*** Given information Section Begins ***

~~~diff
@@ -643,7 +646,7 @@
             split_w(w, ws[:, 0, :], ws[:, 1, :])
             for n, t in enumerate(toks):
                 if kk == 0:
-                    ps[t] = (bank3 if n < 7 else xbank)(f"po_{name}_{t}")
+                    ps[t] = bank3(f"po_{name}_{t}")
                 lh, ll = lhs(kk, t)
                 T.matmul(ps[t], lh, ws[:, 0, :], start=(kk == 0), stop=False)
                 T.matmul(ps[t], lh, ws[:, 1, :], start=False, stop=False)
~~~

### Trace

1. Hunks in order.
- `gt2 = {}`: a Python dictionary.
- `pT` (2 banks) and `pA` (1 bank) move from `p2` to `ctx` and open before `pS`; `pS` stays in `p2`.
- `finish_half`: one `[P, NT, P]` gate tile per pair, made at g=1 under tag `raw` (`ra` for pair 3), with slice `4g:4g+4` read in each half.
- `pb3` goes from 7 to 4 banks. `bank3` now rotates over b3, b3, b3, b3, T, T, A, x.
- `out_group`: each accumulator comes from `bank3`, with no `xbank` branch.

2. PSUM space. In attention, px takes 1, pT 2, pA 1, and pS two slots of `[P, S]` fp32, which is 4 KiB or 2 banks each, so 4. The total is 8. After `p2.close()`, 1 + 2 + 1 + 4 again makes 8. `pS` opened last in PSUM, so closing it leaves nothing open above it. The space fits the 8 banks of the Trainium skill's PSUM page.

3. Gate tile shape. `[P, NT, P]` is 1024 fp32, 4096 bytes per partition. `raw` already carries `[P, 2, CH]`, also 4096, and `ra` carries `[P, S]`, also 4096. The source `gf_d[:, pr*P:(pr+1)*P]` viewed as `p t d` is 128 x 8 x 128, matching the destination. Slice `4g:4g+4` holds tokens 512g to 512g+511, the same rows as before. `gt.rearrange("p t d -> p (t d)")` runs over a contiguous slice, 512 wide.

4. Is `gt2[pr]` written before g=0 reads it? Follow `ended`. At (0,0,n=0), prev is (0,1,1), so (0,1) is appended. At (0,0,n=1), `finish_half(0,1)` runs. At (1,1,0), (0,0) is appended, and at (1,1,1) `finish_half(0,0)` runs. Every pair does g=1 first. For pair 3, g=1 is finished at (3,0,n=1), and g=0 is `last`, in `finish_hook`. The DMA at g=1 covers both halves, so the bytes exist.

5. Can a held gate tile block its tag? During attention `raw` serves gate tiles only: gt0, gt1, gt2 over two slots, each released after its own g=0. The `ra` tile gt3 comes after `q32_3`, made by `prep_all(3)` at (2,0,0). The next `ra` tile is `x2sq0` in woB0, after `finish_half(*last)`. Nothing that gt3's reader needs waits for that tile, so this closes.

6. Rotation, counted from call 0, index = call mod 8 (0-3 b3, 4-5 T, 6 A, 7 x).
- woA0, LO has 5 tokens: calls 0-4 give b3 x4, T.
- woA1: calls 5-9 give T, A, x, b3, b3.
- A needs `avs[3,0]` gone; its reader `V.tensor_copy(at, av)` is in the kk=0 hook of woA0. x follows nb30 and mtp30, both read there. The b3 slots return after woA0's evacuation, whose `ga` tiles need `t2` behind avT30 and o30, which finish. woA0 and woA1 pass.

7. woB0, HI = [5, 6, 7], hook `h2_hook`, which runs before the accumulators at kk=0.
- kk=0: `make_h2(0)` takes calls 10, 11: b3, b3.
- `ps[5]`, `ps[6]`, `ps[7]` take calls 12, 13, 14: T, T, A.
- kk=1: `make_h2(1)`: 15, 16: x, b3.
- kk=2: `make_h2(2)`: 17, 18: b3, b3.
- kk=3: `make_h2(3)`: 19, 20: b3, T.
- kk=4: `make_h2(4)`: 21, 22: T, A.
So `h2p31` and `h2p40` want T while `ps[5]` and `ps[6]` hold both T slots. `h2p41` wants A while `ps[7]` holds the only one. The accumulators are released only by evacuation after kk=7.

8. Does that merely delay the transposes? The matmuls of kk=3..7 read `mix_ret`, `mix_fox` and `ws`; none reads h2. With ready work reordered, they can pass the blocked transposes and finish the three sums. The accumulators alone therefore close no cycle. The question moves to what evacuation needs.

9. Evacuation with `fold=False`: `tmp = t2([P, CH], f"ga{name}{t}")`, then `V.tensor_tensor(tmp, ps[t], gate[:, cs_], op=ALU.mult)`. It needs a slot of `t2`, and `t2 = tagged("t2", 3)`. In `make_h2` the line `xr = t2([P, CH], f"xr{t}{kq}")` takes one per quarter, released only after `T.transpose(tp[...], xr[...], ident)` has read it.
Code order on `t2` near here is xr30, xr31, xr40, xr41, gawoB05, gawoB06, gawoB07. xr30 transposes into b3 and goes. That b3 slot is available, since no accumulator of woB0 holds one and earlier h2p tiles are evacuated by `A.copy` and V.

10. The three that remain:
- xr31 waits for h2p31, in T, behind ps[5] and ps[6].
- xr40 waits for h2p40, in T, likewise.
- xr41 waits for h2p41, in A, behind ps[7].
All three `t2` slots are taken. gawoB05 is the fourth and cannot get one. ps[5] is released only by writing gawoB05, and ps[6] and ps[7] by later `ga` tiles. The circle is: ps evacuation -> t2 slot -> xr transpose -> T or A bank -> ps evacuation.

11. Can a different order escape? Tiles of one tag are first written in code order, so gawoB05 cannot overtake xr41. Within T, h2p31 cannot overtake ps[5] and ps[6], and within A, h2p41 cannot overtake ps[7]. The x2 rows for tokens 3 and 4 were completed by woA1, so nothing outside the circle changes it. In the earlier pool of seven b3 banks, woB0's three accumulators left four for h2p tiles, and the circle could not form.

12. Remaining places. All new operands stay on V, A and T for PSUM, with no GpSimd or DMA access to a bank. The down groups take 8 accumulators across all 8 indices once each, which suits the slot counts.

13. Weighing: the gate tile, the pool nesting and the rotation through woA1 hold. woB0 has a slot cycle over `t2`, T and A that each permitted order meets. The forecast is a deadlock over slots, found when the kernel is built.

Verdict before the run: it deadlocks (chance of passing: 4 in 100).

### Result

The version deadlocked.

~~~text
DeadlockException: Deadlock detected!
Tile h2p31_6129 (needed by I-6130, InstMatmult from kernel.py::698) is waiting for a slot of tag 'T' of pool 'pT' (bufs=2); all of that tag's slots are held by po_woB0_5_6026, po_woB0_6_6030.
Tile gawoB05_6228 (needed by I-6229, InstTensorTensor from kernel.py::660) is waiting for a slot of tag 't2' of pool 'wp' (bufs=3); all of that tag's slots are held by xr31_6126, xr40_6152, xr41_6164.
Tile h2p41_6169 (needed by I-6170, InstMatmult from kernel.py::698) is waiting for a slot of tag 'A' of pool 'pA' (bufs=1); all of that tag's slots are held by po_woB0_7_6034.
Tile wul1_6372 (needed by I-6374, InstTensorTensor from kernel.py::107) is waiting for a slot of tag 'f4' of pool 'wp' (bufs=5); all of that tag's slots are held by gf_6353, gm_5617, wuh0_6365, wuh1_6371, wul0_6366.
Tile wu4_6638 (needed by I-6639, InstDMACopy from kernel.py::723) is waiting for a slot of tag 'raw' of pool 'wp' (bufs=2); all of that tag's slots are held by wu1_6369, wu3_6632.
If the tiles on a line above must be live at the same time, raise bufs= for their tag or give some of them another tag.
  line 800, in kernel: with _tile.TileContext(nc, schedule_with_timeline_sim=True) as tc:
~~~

*** Given information Section Ends ***

= Task directions =
For the string "calls", show each line of the entries above where it occurs.

= Reply to the exercise =
- woA0, LO has 5 tokens: calls 0-4 give b3 x4, T.
- woA1: calls 5-9 give T, A, x, b3, b3.
- kk=0: `make_h2(0)` takes calls 10, 11: b3, b3.
- `ps[5]`, `ps[6]`, `ps[7]` take calls 12, 13, 14: T, T, A.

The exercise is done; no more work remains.